How to complete this task:
Gather all lines in the entries below that include the word "shuffle".

[Entries taken from a collection]
--- START ---

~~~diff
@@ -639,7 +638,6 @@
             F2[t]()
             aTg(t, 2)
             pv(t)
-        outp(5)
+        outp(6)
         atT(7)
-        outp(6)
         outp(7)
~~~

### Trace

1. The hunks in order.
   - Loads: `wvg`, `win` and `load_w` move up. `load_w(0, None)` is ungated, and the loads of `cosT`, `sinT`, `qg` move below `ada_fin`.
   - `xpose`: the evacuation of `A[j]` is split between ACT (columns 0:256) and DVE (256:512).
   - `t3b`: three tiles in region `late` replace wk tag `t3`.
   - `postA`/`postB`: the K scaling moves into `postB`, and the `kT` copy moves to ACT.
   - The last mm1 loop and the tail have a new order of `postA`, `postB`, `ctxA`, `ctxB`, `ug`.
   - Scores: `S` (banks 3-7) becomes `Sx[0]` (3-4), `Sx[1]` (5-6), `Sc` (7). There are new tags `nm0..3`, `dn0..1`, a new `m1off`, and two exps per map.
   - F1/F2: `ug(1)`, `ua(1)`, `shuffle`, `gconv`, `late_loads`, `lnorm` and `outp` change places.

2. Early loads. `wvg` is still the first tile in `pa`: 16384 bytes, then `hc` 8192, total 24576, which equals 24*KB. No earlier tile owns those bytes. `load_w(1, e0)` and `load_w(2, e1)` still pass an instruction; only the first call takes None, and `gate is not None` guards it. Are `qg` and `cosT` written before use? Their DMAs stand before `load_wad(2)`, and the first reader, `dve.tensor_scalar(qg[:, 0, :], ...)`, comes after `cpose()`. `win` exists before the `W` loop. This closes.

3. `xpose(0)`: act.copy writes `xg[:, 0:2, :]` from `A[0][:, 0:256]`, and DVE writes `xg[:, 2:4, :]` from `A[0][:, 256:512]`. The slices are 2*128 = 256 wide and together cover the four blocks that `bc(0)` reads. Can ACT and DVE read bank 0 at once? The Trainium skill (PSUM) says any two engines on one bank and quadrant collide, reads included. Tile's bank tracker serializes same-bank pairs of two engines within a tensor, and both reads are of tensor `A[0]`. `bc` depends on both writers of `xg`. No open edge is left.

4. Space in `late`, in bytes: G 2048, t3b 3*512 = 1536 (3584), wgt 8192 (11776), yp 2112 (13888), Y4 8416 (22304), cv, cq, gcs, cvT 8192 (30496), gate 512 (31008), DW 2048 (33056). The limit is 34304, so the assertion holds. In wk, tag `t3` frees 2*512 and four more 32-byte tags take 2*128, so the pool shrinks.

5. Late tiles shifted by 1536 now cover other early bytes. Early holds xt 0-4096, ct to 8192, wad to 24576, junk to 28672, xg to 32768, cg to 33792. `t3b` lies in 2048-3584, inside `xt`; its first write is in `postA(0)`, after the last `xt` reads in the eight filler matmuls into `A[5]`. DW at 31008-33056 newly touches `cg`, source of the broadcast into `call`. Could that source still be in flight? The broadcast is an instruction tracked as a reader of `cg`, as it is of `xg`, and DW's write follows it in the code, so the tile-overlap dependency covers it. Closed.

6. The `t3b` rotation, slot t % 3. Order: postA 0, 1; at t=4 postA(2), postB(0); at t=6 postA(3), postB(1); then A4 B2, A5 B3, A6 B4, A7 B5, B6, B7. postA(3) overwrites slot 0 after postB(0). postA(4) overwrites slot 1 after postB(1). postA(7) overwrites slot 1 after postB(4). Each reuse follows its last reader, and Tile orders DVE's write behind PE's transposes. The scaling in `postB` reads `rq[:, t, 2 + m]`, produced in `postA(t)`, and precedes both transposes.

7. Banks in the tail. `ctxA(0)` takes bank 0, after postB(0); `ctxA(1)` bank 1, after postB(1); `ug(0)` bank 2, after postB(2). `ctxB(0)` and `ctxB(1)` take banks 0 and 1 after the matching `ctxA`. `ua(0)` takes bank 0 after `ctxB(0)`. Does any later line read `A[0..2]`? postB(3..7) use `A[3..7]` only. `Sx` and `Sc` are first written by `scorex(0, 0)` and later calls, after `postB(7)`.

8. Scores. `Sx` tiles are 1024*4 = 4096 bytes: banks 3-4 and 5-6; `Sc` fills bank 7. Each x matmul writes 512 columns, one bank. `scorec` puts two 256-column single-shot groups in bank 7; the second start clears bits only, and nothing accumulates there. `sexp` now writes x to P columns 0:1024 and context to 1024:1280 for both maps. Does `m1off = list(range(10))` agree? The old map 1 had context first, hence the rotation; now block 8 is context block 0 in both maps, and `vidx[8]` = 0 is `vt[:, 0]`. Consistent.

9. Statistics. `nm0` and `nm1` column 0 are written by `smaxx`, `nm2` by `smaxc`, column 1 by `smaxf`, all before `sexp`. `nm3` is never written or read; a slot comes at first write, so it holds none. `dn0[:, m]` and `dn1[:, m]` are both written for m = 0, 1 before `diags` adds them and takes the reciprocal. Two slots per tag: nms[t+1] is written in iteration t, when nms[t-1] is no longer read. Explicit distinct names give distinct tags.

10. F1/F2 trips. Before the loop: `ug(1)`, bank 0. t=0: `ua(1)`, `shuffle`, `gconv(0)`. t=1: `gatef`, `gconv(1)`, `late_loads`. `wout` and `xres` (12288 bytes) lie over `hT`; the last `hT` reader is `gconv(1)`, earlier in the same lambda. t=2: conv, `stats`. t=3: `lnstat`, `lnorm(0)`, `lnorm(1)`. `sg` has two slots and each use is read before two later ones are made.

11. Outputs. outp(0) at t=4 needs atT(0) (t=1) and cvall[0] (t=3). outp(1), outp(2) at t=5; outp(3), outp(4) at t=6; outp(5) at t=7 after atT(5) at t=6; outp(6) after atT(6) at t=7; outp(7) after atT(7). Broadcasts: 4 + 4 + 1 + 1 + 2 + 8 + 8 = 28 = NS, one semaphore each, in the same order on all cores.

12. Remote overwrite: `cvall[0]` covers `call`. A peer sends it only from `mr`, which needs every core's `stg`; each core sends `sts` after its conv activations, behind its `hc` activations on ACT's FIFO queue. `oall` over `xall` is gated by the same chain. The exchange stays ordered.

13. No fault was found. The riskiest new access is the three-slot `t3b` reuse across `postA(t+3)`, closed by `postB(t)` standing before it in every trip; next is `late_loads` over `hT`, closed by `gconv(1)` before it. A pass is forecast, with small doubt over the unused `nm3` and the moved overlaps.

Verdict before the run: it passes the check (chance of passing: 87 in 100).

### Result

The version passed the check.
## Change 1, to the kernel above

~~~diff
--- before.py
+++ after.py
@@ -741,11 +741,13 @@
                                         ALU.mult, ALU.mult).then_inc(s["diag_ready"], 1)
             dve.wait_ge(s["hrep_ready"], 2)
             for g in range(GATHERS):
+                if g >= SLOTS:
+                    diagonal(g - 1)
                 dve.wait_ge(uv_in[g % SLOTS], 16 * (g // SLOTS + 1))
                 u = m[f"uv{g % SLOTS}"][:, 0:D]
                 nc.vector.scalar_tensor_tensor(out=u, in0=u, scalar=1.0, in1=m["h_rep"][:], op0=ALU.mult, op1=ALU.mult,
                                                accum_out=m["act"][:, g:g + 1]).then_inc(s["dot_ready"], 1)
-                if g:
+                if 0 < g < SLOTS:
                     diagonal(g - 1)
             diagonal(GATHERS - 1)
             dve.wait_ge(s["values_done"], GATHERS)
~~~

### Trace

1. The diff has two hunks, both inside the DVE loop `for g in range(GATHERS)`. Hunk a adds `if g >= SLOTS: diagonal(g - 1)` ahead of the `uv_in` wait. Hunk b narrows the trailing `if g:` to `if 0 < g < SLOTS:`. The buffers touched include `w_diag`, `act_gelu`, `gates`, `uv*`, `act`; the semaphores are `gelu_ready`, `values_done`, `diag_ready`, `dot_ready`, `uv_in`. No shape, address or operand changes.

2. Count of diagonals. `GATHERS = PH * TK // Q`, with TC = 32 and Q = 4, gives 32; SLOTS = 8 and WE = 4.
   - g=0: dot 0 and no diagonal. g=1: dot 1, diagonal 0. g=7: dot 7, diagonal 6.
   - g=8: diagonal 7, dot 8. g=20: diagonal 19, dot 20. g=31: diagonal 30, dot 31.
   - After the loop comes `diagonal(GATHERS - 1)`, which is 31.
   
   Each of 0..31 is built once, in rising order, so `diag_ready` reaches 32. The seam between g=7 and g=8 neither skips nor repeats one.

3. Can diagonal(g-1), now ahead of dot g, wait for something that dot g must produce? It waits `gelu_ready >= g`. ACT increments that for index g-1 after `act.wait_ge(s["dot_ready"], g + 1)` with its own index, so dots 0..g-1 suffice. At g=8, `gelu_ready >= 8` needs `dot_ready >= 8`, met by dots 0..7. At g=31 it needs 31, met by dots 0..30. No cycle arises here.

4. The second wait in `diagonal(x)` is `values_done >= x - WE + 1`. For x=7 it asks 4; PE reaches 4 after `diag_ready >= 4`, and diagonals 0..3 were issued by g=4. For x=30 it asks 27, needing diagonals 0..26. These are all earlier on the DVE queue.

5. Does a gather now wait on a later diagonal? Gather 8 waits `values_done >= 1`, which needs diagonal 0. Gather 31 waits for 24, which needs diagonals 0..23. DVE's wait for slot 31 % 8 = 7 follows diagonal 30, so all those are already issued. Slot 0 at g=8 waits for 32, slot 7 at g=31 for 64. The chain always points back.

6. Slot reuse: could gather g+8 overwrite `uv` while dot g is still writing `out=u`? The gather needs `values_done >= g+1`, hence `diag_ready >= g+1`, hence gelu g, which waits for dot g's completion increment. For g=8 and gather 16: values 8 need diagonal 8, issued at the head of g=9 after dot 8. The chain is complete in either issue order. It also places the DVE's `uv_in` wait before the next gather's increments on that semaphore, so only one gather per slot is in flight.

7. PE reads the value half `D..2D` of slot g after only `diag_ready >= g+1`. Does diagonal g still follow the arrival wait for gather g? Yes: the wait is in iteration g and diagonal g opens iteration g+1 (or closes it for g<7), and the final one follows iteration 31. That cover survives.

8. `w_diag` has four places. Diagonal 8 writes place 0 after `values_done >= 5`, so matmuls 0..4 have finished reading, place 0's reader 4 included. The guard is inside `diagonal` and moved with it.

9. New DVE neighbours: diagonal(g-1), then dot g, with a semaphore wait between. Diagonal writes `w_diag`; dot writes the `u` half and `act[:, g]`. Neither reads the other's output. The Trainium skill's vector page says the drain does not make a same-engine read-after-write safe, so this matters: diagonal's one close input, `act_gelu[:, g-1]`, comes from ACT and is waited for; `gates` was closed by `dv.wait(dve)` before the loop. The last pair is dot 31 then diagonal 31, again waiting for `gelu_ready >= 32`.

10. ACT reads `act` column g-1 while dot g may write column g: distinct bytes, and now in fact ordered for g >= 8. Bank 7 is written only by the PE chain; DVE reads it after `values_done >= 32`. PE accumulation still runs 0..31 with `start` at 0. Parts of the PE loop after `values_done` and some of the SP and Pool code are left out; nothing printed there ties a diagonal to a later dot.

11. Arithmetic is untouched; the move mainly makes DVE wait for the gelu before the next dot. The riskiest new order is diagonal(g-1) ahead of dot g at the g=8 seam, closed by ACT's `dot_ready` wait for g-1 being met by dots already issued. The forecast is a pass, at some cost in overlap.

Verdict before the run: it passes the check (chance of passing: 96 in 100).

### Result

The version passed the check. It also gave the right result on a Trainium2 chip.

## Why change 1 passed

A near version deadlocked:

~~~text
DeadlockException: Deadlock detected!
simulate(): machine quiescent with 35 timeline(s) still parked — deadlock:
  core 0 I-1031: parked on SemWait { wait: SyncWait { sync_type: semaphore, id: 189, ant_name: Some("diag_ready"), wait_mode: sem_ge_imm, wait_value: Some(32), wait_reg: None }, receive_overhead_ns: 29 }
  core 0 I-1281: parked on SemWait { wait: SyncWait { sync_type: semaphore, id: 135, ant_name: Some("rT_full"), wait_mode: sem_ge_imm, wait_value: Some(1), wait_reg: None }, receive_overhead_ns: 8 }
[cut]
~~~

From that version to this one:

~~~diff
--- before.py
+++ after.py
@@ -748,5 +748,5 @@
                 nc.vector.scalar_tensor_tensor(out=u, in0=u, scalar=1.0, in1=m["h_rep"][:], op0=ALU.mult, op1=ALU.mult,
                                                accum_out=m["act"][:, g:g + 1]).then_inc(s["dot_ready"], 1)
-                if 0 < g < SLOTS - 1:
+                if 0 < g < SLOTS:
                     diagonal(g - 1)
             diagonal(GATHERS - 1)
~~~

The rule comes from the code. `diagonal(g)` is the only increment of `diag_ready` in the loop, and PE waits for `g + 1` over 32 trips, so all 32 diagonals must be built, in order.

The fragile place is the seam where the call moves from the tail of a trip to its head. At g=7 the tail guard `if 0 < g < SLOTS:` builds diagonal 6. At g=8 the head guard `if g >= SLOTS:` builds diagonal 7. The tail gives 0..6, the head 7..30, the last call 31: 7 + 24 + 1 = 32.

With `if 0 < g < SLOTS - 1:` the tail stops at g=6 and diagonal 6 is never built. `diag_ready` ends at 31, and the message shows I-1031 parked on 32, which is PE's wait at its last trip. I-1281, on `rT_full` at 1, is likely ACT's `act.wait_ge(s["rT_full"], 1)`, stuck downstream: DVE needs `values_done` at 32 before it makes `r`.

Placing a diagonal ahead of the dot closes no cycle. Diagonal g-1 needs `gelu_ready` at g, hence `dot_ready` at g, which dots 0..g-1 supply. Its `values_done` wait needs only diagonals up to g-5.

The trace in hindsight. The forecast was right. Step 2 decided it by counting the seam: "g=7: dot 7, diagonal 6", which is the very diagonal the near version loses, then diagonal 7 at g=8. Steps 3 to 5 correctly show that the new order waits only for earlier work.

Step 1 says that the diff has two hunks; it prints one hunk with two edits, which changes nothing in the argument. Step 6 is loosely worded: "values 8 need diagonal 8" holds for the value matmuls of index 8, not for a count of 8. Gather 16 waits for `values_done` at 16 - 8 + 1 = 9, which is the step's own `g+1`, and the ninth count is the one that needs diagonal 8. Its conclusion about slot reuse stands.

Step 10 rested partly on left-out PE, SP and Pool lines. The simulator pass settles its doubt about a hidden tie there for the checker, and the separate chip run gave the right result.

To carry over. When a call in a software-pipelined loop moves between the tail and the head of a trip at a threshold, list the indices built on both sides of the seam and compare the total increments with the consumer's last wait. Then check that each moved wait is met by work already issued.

--- END ---

Finished task:
   - F1/F2: `ug(1)`, `ua(1)`, `shuffle`, `gconv`, `late_loads`, `lnorm` and `outp` change places.
10. F1/F2 trips. Before the loop: `ug(1)`, bank 0. t=0: `ua(1)`, `shuffle`, `gconv(0)`. t=1: `gatef`, `gconv(1)`, `late_loads`. `wout` and `xres` (12288 bytes) lie over `hT`; the last `hT` reader is `gconv(1)`, earlier in the same lambda. t=2: conv, `stats`. t=3: `lnstat`, `lnorm(0)`, `lnorm(1)`. `sg` has two slots and each use is read before two later ones are made.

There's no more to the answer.